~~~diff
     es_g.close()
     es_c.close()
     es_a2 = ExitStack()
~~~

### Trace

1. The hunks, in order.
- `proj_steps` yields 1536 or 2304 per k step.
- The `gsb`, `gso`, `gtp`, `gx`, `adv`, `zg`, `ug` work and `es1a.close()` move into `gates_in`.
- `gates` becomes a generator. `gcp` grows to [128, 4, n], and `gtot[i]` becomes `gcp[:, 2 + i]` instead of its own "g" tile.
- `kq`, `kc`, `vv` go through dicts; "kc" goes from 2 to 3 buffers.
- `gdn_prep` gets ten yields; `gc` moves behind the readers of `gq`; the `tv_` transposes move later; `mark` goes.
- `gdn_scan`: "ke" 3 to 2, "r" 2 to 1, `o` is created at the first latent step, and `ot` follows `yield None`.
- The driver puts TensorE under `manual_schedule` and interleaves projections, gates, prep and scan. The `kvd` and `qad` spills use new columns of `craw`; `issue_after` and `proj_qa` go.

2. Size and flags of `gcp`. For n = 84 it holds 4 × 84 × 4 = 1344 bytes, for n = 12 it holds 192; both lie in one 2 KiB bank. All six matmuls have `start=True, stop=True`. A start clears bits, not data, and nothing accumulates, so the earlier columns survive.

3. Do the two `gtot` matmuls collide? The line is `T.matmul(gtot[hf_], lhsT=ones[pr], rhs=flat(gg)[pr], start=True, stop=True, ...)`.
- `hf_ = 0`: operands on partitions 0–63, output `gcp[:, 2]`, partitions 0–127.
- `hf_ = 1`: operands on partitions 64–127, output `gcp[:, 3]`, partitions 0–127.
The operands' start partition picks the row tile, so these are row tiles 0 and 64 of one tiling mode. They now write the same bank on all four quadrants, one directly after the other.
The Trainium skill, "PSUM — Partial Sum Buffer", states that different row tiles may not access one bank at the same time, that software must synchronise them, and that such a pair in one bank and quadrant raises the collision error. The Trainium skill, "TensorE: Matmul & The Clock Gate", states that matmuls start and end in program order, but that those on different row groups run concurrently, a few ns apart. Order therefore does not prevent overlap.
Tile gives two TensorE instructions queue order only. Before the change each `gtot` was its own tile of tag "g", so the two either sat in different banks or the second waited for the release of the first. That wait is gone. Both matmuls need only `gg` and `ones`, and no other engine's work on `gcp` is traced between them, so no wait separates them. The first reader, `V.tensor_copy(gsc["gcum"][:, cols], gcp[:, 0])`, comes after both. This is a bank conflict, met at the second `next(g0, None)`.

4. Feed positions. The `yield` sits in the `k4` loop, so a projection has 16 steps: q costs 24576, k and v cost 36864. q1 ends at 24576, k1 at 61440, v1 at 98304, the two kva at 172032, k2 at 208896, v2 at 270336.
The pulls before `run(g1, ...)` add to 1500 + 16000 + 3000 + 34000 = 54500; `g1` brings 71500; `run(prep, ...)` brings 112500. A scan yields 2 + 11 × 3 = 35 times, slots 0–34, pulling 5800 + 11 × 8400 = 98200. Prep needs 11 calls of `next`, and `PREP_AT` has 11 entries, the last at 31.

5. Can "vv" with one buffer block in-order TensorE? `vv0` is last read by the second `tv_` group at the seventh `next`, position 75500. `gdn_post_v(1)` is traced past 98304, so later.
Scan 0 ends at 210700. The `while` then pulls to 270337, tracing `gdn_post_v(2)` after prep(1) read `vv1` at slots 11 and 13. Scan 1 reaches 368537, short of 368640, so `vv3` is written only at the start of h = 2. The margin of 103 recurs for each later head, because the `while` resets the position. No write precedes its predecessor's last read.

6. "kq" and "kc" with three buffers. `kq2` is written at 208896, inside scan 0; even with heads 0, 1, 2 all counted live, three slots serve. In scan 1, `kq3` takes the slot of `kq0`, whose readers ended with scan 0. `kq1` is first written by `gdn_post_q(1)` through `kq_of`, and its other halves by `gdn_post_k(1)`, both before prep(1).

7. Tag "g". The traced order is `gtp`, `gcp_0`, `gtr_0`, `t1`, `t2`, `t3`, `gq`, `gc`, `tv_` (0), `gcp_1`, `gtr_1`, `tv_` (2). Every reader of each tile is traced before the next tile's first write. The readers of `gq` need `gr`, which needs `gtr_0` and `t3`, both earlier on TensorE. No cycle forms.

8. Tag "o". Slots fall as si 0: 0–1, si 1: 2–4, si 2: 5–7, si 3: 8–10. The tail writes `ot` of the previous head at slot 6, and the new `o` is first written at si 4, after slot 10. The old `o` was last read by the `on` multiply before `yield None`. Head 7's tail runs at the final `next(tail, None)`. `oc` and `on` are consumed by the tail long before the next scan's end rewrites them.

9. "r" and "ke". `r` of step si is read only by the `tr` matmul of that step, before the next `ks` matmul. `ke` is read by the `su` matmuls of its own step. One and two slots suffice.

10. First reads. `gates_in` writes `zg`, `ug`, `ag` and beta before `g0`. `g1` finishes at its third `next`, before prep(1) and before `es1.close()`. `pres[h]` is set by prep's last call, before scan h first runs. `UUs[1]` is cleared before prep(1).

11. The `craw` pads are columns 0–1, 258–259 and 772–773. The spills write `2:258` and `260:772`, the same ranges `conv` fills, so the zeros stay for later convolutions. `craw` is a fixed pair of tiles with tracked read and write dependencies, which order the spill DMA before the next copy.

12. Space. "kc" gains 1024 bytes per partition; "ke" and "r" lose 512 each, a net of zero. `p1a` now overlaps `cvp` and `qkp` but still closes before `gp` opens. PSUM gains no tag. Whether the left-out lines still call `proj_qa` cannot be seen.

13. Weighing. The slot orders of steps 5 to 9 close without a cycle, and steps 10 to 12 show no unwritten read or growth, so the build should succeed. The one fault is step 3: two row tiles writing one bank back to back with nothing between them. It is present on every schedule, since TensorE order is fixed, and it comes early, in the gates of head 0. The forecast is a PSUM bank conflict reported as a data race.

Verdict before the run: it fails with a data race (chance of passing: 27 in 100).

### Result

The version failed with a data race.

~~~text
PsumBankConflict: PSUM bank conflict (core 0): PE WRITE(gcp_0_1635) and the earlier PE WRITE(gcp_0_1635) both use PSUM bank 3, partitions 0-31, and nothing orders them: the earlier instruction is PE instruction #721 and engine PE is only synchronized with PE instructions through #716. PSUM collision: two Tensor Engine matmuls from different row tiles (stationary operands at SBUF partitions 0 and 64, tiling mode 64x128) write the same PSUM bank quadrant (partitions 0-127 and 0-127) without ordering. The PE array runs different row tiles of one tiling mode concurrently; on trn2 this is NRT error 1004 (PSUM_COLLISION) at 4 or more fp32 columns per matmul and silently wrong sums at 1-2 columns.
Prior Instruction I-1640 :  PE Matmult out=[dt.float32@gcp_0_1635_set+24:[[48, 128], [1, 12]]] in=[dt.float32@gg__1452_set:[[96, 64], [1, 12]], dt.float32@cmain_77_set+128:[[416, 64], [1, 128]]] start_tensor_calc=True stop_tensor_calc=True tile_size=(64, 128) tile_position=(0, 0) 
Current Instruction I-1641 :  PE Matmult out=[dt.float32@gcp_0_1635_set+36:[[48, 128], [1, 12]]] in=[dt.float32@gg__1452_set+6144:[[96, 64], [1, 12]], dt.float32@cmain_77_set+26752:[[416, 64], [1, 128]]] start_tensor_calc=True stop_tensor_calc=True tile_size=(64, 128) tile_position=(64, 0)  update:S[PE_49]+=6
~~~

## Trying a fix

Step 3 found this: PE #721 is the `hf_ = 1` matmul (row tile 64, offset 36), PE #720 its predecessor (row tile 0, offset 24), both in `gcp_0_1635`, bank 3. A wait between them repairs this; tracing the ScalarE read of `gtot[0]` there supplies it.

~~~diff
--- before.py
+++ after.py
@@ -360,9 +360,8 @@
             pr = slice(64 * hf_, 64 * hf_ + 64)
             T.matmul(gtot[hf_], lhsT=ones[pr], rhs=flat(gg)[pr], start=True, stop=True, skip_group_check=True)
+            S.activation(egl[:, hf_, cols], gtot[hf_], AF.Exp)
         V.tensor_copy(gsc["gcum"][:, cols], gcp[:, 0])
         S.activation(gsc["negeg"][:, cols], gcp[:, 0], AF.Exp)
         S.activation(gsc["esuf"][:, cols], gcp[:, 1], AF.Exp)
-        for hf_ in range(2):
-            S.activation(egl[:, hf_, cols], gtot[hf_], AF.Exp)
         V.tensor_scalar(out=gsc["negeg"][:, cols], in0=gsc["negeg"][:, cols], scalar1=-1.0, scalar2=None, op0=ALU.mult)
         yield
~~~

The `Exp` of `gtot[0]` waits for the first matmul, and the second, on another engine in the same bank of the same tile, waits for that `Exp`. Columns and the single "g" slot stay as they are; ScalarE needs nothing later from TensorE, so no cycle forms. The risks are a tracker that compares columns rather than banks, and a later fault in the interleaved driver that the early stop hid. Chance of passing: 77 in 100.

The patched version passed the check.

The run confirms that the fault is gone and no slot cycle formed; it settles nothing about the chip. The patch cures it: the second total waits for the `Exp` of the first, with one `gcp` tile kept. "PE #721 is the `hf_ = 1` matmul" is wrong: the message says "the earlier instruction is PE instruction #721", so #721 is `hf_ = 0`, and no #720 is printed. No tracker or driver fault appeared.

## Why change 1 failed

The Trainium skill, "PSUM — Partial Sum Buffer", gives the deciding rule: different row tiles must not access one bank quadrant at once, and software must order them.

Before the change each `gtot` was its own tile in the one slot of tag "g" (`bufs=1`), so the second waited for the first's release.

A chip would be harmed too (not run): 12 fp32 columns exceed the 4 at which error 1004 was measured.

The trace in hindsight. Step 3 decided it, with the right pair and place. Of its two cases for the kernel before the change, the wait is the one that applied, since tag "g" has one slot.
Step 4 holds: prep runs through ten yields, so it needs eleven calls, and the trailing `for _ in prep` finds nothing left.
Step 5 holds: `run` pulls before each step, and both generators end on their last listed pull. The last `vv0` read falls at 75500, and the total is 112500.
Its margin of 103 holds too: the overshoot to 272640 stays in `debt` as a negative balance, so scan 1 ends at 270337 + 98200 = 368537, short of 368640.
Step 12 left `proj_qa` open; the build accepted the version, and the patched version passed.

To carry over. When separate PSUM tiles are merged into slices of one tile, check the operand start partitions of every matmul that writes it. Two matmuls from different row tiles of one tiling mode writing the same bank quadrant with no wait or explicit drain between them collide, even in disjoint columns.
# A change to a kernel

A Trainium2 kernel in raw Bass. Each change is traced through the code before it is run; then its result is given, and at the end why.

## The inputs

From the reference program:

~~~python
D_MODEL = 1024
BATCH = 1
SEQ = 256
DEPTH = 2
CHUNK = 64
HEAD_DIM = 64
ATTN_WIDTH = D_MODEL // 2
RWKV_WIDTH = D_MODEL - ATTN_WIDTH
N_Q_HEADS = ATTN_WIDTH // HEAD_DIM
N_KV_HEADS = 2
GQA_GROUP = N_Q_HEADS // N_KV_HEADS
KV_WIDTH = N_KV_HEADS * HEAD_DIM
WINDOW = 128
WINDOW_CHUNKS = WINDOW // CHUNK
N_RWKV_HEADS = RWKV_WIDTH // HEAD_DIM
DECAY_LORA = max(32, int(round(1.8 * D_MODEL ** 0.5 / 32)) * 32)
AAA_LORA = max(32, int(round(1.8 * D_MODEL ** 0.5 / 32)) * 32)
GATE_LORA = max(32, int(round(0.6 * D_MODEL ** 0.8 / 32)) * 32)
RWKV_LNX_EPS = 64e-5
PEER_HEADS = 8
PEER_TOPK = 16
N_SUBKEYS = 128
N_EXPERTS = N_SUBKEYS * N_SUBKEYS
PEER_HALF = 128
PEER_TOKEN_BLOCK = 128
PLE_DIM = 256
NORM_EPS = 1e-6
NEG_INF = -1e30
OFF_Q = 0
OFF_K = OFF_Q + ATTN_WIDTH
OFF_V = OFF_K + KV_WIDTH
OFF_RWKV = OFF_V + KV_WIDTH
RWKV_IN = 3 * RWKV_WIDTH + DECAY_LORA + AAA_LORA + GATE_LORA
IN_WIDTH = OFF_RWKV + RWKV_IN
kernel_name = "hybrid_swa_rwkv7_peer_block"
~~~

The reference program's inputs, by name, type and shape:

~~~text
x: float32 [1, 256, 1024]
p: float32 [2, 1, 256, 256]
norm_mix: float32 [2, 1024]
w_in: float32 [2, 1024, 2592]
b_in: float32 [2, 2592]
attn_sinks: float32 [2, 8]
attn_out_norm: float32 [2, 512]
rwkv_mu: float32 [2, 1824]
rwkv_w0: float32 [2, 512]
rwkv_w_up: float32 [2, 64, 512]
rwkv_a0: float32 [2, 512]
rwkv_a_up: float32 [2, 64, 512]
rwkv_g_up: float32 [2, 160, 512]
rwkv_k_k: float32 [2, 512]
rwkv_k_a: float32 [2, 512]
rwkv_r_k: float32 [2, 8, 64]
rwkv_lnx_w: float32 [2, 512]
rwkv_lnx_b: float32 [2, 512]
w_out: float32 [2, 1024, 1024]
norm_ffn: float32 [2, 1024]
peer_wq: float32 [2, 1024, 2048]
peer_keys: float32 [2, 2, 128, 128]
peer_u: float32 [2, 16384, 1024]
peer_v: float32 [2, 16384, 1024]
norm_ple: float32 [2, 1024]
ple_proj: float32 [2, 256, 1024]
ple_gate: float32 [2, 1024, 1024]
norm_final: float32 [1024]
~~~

* [HOW TO COMPLETE THIS TASK]
Using the entries above, repeat only the lines from the one containing "The pulls before" through the one containing "Scan 0 ends", end lines included.

* [EXERCISE RESPONSE]
The pulls before `run(g1, ...)` add to 1500 + 16000 + 3000 + 34000 = 54500; `g1` brings 71500; `run(prep, ...)` brings 112500. A scan yields 2 + 11 × 3 = 35 times, slots 0–34, pulling 5800 + 11 × 8400 = 98200. Prep needs 11 calls of `next`, and `PREP_AT` has 11 entries, the last at 31.

5. Can "vv" with one buffer block in-order TensorE? `vv0` is last read by the second `tv_` group at the seventh `next`, position 75500. `gdn_post_v(1)` is traced past 98304, so later.
Scan 0 ends at 210700. The `while` then pulls to 270337, tracing `gdn_post_v(2)` after prep(1) read `vv1` at slots 11 and 13. Scan 1 reaches 368537, short of 368640, so `vv3` is written only at the start of h = 2. The margin of 103 recurs for each later head, because the `while` resets the position. No write precedes its predecessor's last read.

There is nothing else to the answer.